> [EXERCISE DETAILS]: Return only the stretch of the material below that begins with the line containing "9. Held tiles." and ends with the line containing "12. Prefetch across", exactly; both of those lines belong to it.

─── INPUT RECORDS

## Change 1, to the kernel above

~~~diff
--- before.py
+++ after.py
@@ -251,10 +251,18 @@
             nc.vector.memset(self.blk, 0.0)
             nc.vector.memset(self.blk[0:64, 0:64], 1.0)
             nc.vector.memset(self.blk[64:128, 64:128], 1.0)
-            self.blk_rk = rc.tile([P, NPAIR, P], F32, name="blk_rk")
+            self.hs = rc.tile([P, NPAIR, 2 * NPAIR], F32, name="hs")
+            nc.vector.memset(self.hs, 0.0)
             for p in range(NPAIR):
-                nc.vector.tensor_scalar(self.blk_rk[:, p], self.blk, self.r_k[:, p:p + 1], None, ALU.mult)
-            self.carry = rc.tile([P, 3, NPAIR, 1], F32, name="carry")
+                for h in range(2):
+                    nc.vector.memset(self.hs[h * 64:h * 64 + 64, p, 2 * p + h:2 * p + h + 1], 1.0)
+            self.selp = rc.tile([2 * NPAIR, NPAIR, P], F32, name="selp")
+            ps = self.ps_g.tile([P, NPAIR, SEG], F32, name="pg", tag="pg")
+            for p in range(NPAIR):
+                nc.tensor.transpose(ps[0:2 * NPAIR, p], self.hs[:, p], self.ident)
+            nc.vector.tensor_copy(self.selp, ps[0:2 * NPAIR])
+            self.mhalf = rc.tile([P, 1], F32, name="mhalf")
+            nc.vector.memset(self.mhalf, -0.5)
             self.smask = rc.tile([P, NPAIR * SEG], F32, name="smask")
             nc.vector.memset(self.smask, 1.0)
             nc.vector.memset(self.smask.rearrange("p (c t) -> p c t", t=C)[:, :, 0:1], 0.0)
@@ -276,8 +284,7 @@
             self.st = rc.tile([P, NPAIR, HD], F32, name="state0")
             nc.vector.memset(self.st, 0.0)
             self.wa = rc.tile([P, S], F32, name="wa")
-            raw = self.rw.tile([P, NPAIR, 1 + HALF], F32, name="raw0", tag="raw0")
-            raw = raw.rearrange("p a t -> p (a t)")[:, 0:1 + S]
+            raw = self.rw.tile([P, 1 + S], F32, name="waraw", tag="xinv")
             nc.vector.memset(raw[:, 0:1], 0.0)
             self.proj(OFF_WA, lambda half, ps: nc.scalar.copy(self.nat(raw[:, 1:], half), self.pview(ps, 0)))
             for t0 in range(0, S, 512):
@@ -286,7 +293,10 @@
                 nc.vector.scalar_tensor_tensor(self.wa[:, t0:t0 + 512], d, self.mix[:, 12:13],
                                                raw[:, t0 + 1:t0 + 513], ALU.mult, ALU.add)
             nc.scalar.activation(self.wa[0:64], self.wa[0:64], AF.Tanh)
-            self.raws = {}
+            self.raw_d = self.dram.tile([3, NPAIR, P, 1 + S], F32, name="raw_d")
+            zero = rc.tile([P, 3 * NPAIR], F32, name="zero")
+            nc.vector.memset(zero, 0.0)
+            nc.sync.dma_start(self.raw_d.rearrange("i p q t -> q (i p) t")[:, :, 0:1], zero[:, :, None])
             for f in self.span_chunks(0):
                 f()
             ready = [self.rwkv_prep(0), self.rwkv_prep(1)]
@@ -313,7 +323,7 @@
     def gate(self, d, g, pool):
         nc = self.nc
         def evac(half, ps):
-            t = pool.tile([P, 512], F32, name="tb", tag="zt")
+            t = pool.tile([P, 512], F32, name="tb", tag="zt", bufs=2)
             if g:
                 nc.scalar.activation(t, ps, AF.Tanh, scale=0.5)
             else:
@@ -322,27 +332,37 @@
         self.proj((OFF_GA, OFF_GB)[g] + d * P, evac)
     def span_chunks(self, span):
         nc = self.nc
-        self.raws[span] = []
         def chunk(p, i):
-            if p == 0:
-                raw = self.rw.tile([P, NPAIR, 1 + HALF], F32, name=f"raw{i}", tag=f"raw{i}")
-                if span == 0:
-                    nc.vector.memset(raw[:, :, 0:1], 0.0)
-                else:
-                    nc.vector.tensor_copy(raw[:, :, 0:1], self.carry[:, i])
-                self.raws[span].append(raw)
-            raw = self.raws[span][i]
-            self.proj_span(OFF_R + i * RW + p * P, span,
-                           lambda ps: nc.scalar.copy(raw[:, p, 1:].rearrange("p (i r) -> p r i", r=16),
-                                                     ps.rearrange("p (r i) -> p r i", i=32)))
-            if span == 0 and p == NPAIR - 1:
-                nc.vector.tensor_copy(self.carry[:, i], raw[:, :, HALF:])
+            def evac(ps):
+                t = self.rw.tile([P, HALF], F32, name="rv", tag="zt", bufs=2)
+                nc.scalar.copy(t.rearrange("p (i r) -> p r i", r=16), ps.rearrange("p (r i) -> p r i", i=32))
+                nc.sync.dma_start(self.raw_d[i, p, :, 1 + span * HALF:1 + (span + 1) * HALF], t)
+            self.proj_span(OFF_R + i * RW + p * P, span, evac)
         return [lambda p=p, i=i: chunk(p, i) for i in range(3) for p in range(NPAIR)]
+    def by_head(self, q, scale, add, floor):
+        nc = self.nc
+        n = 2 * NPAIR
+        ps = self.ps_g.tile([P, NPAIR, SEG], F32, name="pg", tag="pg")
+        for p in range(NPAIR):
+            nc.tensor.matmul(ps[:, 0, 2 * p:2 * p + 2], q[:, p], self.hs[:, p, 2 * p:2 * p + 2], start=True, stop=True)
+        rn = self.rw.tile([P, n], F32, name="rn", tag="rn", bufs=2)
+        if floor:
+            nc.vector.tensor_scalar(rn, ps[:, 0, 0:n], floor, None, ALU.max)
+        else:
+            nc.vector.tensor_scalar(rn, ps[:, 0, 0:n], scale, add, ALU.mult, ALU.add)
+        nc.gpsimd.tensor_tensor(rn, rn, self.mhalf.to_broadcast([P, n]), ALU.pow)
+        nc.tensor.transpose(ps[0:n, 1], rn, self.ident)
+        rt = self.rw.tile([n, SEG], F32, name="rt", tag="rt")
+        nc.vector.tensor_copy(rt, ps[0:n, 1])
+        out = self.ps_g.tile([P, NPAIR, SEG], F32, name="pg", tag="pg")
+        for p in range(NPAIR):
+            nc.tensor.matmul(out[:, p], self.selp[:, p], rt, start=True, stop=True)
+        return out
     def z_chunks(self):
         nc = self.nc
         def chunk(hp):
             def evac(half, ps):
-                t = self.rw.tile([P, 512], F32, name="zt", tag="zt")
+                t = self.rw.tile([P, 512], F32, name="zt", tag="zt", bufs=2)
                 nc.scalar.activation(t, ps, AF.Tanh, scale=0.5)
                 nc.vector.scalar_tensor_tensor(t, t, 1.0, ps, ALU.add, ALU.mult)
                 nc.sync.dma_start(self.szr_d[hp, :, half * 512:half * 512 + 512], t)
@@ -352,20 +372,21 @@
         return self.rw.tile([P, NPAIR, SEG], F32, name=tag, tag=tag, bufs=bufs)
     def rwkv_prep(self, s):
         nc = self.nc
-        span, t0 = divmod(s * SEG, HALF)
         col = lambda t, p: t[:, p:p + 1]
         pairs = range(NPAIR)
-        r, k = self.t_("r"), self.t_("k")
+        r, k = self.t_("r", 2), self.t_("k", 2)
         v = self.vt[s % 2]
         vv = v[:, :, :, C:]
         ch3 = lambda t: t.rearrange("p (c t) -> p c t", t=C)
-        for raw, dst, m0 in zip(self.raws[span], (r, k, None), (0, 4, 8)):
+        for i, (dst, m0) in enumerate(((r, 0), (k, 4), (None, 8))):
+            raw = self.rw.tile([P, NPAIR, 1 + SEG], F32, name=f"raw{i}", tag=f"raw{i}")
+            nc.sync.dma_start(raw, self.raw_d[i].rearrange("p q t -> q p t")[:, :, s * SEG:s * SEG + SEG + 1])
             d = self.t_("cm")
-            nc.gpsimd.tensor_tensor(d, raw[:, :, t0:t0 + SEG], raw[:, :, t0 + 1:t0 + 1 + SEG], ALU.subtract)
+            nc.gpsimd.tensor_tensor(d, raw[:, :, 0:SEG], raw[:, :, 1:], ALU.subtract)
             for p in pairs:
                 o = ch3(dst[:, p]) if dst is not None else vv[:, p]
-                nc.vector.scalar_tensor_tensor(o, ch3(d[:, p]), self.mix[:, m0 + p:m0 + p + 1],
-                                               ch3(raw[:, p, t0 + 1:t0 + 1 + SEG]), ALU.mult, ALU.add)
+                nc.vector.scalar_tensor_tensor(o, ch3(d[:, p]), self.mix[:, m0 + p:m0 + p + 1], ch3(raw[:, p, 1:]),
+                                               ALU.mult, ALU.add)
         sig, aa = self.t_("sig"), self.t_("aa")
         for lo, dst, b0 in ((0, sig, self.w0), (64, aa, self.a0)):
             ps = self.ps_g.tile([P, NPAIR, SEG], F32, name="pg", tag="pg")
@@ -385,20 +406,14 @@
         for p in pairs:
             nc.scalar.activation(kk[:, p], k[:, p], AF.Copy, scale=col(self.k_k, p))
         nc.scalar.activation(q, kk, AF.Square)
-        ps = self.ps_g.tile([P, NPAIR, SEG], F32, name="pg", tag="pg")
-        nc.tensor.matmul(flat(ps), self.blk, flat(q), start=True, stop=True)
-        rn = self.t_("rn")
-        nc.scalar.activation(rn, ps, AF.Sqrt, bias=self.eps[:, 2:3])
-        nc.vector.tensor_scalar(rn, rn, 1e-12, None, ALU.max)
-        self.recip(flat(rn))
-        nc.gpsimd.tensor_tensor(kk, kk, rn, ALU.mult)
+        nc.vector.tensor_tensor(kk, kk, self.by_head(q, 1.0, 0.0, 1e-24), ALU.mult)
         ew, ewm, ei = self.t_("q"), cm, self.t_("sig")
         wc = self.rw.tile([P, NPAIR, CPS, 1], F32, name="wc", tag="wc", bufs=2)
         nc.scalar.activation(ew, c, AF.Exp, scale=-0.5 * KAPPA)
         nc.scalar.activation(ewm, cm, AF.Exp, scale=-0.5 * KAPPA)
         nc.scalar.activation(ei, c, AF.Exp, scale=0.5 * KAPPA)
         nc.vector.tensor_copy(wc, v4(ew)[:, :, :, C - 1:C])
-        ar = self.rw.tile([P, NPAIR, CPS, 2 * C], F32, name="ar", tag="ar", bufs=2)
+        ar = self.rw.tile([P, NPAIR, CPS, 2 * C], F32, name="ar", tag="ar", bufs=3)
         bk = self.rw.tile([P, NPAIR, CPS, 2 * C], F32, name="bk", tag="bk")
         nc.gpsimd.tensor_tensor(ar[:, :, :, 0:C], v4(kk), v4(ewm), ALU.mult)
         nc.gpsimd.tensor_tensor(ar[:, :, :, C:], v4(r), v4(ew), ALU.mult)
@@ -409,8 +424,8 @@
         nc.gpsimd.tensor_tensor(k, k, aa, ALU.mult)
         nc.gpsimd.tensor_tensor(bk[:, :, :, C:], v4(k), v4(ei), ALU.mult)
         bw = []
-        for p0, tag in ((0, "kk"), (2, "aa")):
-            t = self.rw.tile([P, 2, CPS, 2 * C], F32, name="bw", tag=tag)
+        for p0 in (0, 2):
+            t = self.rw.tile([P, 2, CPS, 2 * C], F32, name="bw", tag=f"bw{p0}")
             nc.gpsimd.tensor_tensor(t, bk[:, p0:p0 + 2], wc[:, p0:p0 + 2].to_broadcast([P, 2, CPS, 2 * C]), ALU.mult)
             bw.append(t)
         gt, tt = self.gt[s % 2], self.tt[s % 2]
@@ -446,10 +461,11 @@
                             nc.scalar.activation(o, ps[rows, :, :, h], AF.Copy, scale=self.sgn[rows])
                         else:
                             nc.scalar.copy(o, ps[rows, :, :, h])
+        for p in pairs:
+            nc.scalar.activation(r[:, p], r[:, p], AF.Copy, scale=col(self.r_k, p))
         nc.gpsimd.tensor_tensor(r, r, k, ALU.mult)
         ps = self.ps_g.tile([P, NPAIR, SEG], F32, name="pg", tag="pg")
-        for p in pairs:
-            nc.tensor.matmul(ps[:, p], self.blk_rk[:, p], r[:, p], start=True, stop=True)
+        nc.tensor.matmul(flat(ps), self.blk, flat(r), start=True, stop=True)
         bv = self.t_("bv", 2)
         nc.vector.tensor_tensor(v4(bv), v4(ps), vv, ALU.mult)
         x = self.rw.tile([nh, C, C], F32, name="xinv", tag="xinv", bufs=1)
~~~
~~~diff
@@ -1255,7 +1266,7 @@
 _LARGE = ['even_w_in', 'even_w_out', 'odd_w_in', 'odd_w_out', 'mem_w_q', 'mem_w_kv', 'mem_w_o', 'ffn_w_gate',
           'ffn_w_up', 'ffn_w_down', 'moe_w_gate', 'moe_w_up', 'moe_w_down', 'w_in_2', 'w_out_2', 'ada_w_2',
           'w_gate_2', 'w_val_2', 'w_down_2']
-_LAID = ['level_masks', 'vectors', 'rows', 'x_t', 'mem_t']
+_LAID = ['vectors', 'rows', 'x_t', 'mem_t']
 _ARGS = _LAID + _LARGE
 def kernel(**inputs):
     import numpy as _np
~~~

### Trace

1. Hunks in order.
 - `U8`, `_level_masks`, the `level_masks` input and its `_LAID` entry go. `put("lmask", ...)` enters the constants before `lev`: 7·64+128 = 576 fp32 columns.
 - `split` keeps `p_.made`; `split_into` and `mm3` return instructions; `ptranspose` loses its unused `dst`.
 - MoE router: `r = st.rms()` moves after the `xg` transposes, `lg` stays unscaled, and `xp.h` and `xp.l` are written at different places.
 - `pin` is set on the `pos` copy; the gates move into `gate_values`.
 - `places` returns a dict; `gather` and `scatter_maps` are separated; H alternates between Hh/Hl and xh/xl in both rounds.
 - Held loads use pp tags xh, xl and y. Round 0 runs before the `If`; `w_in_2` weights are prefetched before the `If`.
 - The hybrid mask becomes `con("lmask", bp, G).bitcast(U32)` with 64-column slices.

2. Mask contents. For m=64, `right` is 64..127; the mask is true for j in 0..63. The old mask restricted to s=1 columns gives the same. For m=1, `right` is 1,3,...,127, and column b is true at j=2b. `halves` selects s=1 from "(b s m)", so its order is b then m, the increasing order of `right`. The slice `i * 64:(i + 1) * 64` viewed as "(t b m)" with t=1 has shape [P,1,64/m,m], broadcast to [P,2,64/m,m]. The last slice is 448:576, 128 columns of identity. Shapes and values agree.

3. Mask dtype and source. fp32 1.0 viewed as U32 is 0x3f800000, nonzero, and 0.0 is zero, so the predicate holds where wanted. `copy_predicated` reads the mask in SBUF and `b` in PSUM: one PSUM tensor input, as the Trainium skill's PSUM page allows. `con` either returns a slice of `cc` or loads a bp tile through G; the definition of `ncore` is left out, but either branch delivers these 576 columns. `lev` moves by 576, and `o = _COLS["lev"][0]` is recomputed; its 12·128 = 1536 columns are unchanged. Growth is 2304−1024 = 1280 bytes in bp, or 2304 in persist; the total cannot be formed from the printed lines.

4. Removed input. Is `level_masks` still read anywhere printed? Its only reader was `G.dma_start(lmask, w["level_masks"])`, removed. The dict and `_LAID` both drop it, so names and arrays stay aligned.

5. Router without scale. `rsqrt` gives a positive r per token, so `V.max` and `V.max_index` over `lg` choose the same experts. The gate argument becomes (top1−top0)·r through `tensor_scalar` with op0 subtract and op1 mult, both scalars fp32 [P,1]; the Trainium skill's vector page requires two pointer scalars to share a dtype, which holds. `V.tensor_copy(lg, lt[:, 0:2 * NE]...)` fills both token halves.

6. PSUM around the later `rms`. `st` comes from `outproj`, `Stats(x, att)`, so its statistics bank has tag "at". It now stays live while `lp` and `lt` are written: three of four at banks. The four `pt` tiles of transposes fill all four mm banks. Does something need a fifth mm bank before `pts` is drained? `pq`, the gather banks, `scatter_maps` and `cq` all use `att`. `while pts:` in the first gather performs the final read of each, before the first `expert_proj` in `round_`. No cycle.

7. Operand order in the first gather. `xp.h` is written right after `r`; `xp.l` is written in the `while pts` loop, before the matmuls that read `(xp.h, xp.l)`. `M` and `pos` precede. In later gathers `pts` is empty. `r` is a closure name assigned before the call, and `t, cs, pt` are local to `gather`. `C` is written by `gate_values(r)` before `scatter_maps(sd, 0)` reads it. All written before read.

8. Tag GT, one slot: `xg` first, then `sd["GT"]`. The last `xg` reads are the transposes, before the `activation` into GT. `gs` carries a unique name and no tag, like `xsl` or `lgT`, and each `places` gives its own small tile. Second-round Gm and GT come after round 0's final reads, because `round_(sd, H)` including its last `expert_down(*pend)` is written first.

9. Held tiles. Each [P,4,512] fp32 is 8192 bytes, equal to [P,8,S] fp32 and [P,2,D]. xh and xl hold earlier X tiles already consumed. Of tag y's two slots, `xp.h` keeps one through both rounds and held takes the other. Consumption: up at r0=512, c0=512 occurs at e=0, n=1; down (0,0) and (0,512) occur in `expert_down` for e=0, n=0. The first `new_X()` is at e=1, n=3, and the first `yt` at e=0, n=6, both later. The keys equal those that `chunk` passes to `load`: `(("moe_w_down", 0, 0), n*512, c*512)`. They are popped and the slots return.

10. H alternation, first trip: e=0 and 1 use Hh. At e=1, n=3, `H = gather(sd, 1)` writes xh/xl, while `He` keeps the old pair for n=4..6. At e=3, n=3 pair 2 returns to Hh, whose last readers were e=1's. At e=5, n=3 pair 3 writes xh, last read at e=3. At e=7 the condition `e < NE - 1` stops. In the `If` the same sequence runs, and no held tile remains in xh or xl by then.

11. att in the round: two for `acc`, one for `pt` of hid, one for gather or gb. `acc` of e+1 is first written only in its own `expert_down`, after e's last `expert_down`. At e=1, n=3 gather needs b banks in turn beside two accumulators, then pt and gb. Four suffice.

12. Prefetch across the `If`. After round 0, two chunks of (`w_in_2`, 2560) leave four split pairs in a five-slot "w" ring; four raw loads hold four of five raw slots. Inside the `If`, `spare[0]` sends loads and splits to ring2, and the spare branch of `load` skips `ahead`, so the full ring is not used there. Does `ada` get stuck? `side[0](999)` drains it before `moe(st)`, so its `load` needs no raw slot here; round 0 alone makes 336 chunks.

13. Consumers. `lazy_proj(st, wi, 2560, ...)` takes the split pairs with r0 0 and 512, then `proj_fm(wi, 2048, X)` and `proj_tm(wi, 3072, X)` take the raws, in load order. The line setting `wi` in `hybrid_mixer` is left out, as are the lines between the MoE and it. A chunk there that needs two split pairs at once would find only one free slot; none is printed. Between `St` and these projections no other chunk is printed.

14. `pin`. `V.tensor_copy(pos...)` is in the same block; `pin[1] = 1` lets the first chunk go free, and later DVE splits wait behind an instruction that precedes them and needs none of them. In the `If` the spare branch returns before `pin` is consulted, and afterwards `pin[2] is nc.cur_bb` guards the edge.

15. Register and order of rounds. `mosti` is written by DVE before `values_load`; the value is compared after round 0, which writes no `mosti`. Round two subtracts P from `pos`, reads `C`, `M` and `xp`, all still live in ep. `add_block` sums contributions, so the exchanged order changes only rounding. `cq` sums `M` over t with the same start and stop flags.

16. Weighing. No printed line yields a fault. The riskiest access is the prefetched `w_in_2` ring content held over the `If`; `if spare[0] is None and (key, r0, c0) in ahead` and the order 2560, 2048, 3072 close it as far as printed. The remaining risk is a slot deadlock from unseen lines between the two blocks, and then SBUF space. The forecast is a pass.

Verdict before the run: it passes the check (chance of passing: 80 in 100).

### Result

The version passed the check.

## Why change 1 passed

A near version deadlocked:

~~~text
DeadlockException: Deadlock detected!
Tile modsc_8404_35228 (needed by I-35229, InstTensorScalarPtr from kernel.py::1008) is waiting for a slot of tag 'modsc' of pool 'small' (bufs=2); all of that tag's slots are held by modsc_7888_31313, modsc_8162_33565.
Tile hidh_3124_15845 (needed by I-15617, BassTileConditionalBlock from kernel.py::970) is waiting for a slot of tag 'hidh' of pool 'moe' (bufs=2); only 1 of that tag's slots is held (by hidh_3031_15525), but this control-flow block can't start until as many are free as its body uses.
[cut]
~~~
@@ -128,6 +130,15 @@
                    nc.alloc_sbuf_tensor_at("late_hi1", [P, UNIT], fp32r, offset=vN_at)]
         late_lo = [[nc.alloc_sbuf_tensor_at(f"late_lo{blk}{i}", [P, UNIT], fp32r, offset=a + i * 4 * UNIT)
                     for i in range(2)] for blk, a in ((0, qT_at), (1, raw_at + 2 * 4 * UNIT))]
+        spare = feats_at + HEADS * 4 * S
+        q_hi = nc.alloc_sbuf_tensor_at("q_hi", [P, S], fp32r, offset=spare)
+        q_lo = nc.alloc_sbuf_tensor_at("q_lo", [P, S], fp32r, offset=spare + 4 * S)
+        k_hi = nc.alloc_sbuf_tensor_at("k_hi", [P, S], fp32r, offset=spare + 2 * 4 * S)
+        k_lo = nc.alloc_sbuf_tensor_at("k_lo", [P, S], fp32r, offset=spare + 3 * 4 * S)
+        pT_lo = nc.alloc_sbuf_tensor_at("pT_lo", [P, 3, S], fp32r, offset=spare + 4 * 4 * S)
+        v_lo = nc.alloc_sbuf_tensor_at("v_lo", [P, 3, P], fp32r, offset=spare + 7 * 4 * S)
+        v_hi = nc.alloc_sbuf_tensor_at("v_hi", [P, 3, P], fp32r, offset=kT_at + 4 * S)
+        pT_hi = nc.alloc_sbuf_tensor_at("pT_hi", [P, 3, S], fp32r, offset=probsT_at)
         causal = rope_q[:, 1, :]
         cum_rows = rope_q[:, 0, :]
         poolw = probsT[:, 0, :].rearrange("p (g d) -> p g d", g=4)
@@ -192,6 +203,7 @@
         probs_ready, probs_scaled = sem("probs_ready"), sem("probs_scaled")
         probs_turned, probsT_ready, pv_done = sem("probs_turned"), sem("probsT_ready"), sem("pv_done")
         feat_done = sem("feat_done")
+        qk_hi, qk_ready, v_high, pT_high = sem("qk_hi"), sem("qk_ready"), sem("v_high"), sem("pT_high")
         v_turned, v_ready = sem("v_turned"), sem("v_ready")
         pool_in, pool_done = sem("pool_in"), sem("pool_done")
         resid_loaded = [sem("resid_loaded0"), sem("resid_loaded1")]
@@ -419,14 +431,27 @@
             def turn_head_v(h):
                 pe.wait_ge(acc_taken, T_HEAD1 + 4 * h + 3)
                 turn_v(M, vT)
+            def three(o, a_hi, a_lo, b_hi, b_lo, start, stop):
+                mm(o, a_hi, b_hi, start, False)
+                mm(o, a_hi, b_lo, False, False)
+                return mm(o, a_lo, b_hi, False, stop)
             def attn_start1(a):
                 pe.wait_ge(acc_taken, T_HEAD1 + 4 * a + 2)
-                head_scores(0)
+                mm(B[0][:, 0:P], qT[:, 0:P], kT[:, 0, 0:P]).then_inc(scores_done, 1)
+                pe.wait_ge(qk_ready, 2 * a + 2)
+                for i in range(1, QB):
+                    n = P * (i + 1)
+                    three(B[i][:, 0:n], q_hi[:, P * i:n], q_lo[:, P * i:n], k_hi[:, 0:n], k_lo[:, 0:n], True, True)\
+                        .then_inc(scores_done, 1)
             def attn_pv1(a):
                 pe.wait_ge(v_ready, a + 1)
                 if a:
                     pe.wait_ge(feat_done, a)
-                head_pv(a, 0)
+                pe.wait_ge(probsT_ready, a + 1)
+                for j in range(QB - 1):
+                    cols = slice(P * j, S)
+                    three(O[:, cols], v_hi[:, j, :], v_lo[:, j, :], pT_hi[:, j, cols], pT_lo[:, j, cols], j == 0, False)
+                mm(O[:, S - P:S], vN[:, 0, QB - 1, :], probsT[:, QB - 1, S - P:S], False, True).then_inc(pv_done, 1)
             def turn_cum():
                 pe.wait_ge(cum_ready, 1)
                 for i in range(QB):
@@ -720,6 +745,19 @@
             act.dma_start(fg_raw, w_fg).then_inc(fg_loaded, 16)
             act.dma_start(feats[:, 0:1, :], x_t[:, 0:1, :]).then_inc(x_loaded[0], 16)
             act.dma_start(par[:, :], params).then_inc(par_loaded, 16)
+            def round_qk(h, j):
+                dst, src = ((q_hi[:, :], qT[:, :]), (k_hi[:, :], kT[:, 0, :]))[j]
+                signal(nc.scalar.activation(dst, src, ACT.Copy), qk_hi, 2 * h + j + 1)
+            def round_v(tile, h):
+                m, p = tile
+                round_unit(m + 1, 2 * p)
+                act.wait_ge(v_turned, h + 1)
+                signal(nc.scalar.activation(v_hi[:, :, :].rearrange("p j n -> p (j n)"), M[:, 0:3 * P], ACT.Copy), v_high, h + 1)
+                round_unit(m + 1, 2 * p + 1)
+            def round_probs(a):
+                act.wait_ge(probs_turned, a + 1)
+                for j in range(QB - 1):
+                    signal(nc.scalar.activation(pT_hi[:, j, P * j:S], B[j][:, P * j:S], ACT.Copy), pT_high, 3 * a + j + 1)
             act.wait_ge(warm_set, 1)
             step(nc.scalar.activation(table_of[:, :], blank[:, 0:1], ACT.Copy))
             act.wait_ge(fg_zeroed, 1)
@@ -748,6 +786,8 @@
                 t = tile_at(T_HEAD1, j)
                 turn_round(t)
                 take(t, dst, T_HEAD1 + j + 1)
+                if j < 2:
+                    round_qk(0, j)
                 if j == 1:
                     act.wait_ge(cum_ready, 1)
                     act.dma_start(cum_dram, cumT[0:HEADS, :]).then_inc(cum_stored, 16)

──────

> [ANSWER BOX]:
9. Held tiles. Each [P,4,512] fp32 is 8192 bytes, equal to [P,8,S] fp32 and [P,2,D]. xh and xl hold earlier X tiles already consumed. Of tag y's two slots, `xp.h` keeps one through both rounds and held takes the other. Consumption: up at r0=512, c0=512 occurs at e=0, n=1; down (0,0) and (0,512) occur in `expert_down` for e=0, n=0. The first `new_X()` is at e=1, n=3, and the first `yt` at e=0, n=6, both later. The keys equal those that `chunk` passes to `load`: `(("moe_w_down", 0, 0), n*512, c*512)`. They are popped and the slots return.

10. H alternation, first trip: e=0 and 1 use Hh. At e=1, n=3, `H = gather(sd, 1)` writes xh/xl, while `He` keeps the old pair for n=4..6. At e=3, n=3 pair 2 returns to Hh, whose last readers were e=1's. At e=5, n=3 pair 3 writes xh, last read at e=3. At e=7 the condition `e < NE - 1` stops. In the `If` the same sequence runs, and no held tile remains in xh or xl by then.

11. att in the round: two for `acc`, one for `pt` of hid, one for gather or gb. `acc` of e+1 is first written only in its own `expert_down`, after e's last `expert_down`. At e=1, n=3 gather needs b banks in turn beside two accumulators, then pt and gb. Four suffice.

12. Prefetch across the `If`. After round 0, two chunks of (`w_in_2`, 2560) leave four split pairs in a five-slot "w" ring; four raw loads hold four of five raw slots. Inside the `If`, `spare[0]` sends loads and splits to ring2, and the spare branch of `load` skips `ahead`, so the full ring is not used there. Does `ada` get stuck? `side[0](999)` drains it before `moe(st)`, so its `load` needs no raw slot here; round 0 alone makes 336 chunks.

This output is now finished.